■ What you are asked to do ■
Would you print the full listing word for word?

■ Task input ■
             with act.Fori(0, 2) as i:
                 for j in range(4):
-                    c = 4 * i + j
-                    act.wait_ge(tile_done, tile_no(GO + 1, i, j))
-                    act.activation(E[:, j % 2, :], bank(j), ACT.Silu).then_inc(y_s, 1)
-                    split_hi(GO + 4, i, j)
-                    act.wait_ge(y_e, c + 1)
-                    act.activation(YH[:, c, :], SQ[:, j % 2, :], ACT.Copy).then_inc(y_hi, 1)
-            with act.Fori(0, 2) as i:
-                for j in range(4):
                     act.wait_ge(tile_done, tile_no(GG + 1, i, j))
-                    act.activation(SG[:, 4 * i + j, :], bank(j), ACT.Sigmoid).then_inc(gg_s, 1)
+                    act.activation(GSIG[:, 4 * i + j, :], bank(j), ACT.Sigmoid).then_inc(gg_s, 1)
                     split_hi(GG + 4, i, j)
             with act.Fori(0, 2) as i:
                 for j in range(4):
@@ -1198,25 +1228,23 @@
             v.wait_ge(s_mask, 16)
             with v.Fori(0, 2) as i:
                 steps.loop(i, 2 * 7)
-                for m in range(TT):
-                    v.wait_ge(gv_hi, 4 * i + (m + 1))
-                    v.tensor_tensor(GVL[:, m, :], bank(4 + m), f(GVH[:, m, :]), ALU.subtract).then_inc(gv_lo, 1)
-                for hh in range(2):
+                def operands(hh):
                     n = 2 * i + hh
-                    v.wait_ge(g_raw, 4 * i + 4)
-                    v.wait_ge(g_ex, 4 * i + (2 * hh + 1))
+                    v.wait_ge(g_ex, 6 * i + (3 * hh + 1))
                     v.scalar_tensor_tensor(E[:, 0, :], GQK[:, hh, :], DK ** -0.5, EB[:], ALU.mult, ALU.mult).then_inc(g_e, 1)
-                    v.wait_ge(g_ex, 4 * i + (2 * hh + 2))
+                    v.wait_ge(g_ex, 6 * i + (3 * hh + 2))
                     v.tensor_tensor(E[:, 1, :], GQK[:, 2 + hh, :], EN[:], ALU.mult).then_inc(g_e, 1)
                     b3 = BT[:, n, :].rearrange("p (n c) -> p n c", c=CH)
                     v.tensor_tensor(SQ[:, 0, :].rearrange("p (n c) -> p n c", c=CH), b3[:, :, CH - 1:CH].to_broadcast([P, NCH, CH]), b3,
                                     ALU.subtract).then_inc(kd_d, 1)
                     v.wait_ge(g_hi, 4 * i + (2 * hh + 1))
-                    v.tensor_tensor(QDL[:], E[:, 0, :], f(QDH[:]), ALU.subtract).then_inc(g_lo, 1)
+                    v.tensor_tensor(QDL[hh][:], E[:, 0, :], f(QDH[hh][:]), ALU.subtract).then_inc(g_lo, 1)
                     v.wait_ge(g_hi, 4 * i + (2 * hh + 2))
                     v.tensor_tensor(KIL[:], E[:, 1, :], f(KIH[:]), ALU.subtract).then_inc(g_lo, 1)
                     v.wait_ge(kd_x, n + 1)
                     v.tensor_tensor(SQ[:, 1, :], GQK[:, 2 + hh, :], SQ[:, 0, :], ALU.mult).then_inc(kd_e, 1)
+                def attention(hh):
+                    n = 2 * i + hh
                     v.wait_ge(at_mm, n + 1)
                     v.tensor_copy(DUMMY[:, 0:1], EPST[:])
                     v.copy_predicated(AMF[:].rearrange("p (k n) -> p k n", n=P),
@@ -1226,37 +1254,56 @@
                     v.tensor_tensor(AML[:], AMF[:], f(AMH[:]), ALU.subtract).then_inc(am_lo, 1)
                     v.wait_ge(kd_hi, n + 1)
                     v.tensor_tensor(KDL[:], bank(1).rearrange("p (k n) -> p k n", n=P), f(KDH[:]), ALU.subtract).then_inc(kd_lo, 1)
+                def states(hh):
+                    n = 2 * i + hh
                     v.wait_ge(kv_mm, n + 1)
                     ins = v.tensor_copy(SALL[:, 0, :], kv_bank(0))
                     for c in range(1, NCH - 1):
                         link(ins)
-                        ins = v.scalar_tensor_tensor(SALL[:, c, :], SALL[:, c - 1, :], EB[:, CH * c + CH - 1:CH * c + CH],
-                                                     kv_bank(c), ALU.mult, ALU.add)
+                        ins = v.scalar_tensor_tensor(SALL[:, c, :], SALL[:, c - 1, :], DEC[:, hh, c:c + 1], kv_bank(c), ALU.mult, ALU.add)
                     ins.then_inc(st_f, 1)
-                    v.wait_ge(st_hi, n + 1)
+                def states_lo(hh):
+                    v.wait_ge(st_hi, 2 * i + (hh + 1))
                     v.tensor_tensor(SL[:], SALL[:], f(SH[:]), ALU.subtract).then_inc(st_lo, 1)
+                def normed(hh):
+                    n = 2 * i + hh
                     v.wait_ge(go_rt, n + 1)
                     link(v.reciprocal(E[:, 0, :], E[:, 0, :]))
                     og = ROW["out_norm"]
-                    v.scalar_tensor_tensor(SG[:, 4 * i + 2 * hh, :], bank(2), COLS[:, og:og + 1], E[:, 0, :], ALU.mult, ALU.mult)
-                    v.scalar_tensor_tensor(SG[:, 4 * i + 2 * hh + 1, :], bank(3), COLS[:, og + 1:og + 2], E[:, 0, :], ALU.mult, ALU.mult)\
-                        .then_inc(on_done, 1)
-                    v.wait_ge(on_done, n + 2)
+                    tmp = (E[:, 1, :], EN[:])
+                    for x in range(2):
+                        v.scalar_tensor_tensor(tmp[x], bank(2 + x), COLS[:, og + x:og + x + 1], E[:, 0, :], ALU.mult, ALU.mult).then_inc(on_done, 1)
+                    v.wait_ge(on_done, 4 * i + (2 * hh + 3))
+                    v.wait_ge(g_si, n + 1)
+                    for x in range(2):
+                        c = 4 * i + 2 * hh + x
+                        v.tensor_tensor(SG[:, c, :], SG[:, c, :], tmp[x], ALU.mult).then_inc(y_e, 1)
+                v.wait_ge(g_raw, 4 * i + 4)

■ Written response ■
             with act.Fori(0, 2) as i:
                 for j in range(4):
-                    c = 4 * i + j
-                    act.wait_ge(tile_done, tile_no(GO + 1, i, j))
-                    act.activation(E[:, j % 2, :], bank(j), ACT.Silu).then_inc(y_s, 1)
-                    split_hi(GO + 4, i, j)
-                    act.wait_ge(y_e, c + 1)
-                    act.activation(YH[:, c, :], SQ[:, j % 2, :], ACT.Copy).then_inc(y_hi, 1)
-            with act.Fori(0, 2) as i:
-                for j in range(4):
                     act.wait_ge(tile_done, tile_no(GG + 1, i, j))
-                    act.activation(SG[:, 4 * i + j, :], bank(j), ACT.Sigmoid).then_inc(gg_s, 1)
+                    act.activation(GSIG[:, 4 * i + j, :], bank(j), ACT.Sigmoid).then_inc(gg_s, 1)
                     split_hi(GG + 4, i, j)
             with act.Fori(0, 2) as i:
                 for j in range(4):
@@ -1198,25 +1228,23 @@
             v.wait_ge(s_mask, 16)
             with v.Fori(0, 2) as i:
                 steps.loop(i, 2 * 7)
-                for m in range(TT):
-                    v.wait_ge(gv_hi, 4 * i + (m + 1))
-                    v.tensor_tensor(GVL[:, m, :], bank(4 + m), f(GVH[:, m, :]), ALU.subtract).then_inc(gv_lo, 1)
-                for hh in range(2):
+                def operands(hh):
                     n = 2 * i + hh
-                    v.wait_ge(g_raw, 4 * i + 4)
-                    v.wait_ge(g_ex, 4 * i + (2 * hh + 1))
+                    v.wait_ge(g_ex, 6 * i + (3 * hh + 1))
                     v.scalar_tensor_tensor(E[:, 0, :], GQK[:, hh, :], DK ** -0.5, EB[:], ALU.mult, ALU.mult).then_inc(g_e, 1)
-                    v.wait_ge(g_ex, 4 * i + (2 * hh + 2))
+                    v.wait_ge(g_ex, 6 * i + (3 * hh + 2))
                     v.tensor_tensor(E[:, 1, :], GQK[:, 2 + hh, :], EN[:], ALU.mult).then_inc(g_e, 1)
                     b3 = BT[:, n, :].rearrange("p (n c) -> p n c", c=CH)
                     v.tensor_tensor(SQ[:, 0, :].rearrange("p (n c) -> p n c", c=CH), b3[:, :, CH - 1:CH].to_broadcast([P, NCH, CH]), b3,
                                     ALU.subtract).then_inc(kd_d, 1)
                     v.wait_ge(g_hi, 4 * i + (2 * hh + 1))
-                    v.tensor_tensor(QDL[:], E[:, 0, :], f(QDH[:]), ALU.subtract).then_inc(g_lo, 1)
+                    v.tensor_tensor(QDL[hh][:], E[:, 0, :], f(QDH[hh][:]), ALU.subtract).then_inc(g_lo, 1)
                     v.wait_ge(g_hi, 4 * i + (2 * hh + 2))
                     v.tensor_tensor(KIL[:], E[:, 1, :], f(KIH[:]), ALU.subtract).then_inc(g_lo, 1)
                     v.wait_ge(kd_x, n + 1)
                     v.tensor_tensor(SQ[:, 1, :], GQK[:, 2 + hh, :], SQ[:, 0, :], ALU.mult).then_inc(kd_e, 1)
+                def attention(hh):
+                    n = 2 * i + hh
                     v.wait_ge(at_mm, n + 1)
                     v.tensor_copy(DUMMY[:, 0:1], EPST[:])
                     v.copy_predicated(AMF[:].rearrange("p (k n) -> p k n", n=P),
@@ -1226,37 +1254,56 @@
                     v.tensor_tensor(AML[:], AMF[:], f(AMH[:]), ALU.subtract).then_inc(am_lo, 1)
                     v.wait_ge(kd_hi, n + 1)
                     v.tensor_tensor(KDL[:], bank(1).rearrange("p (k n) -> p k n", n=P), f(KDH[:]), ALU.subtract).then_inc(kd_lo, 1)
+                def states(hh):
+                    n = 2 * i + hh
                     v.wait_ge(kv_mm, n + 1)
                     ins = v.tensor_copy(SALL[:, 0, :], kv_bank(0))
                     for c in range(1, NCH - 1):
                         link(ins)
-                        ins = v.scalar_tensor_tensor(SALL[:, c, :], SALL[:, c - 1, :], EB[:, CH * c + CH - 1:CH * c + CH],
-                                                     kv_bank(c), ALU.mult, ALU.add)
+                        ins = v.scalar_tensor_tensor(SALL[:, c, :], SALL[:, c - 1, :], DEC[:, hh, c:c + 1], kv_bank(c), ALU.mult, ALU.add)
                     ins.then_inc(st_f, 1)
-                    v.wait_ge(st_hi, n + 1)
+                def states_lo(hh):
+                    v.wait_ge(st_hi, 2 * i + (hh + 1))
                     v.tensor_tensor(SL[:], SALL[:], f(SH[:]), ALU.subtract).then_inc(st_lo, 1)
+                def normed(hh):
+                    n = 2 * i + hh
                     v.wait_ge(go_rt, n + 1)
                     link(v.reciprocal(E[:, 0, :], E[:, 0, :]))
                     og = ROW["out_norm"]
-                    v.scalar_tensor_tensor(SG[:, 4 * i + 2 * hh, :], bank(2), COLS[:, og:og + 1], E[:, 0, :], ALU.mult, ALU.mult)
-                    v.scalar_tensor_tensor(SG[:, 4 * i + 2 * hh + 1, :], bank(3), COLS[:, og + 1:og + 2], E[:, 0, :], ALU.mult, ALU.mult)\
-                        .then_inc(on_done, 1)
-                    v.wait_ge(on_done, n + 2)
+                    tmp = (E[:, 1, :], EN[:])
+                    for x in range(2):
+                        v.scalar_tensor_tensor(tmp[x], bank(2 + x), COLS[:, og + x:og + x + 1], E[:, 0, :], ALU.mult, ALU.mult).then_inc(on_done, 1)
+                    v.wait_ge(on_done, 4 * i + (2 * hh + 3))
+                    v.wait_ge(g_si, n + 1)
+                    for x in range(2):
+                        c = 4 * i + 2 * hh + x
+                        v.tensor_tensor(SG[:, c, :], SG[:, c, :], tmp[x], ALU.mult).then_inc(y_e, 1)
+                v.wait_ge(g_raw, 4 * i + 4)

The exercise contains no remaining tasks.